[Saved data entries]
------------------------
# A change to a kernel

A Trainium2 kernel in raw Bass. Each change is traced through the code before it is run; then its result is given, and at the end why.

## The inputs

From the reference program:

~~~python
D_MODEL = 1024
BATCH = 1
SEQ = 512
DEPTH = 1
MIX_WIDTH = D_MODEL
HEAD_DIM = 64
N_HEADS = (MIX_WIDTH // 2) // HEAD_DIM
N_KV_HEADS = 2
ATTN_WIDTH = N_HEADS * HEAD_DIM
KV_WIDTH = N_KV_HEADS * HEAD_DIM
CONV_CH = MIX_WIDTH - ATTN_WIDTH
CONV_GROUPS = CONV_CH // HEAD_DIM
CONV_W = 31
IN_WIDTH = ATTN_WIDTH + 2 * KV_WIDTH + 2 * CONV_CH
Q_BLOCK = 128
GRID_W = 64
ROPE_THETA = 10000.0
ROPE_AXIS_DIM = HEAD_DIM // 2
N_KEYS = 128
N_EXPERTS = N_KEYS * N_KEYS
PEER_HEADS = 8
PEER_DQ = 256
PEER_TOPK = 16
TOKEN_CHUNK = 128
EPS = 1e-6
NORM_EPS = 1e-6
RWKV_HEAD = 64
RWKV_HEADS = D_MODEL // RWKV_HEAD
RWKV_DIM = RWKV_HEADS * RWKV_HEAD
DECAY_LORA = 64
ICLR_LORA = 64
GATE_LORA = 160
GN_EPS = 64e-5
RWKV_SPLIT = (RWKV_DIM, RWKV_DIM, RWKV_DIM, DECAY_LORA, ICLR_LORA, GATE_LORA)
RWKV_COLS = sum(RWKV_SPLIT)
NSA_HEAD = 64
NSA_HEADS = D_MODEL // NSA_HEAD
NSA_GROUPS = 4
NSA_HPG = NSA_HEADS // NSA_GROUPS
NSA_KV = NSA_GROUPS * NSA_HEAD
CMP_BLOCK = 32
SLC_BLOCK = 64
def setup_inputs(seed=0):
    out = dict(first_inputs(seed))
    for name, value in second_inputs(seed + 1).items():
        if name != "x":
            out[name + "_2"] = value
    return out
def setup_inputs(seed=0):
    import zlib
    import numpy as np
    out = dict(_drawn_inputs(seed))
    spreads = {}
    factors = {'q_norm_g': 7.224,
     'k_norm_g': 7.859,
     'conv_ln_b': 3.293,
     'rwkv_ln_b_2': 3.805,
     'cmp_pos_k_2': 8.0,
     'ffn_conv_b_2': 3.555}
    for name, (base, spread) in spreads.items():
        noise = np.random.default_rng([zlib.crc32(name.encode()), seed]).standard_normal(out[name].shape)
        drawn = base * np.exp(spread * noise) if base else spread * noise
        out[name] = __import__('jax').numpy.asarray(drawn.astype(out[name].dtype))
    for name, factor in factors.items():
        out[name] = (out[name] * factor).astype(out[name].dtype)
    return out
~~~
------------------------
▶ **Exercise requirements**: Each line of the data that has the string "name" should be returned.

▶ **Output below**:
    for name, value in second_inputs(seed + 1).items():
        if name != "x":
            out[name + "_2"] = value
    for name, (base, spread) in spreads.items():
        noise = np.random.default_rng([zlib.crc32(name.encode()), seed]).standard_normal(out[name].shape)
        out[name] = __import__('jax').numpy.asarray(drawn.astype(out[name].dtype))
    for name, factor in factors.items():
        out[name] = (out[name] * factor).astype(out[name].dtype)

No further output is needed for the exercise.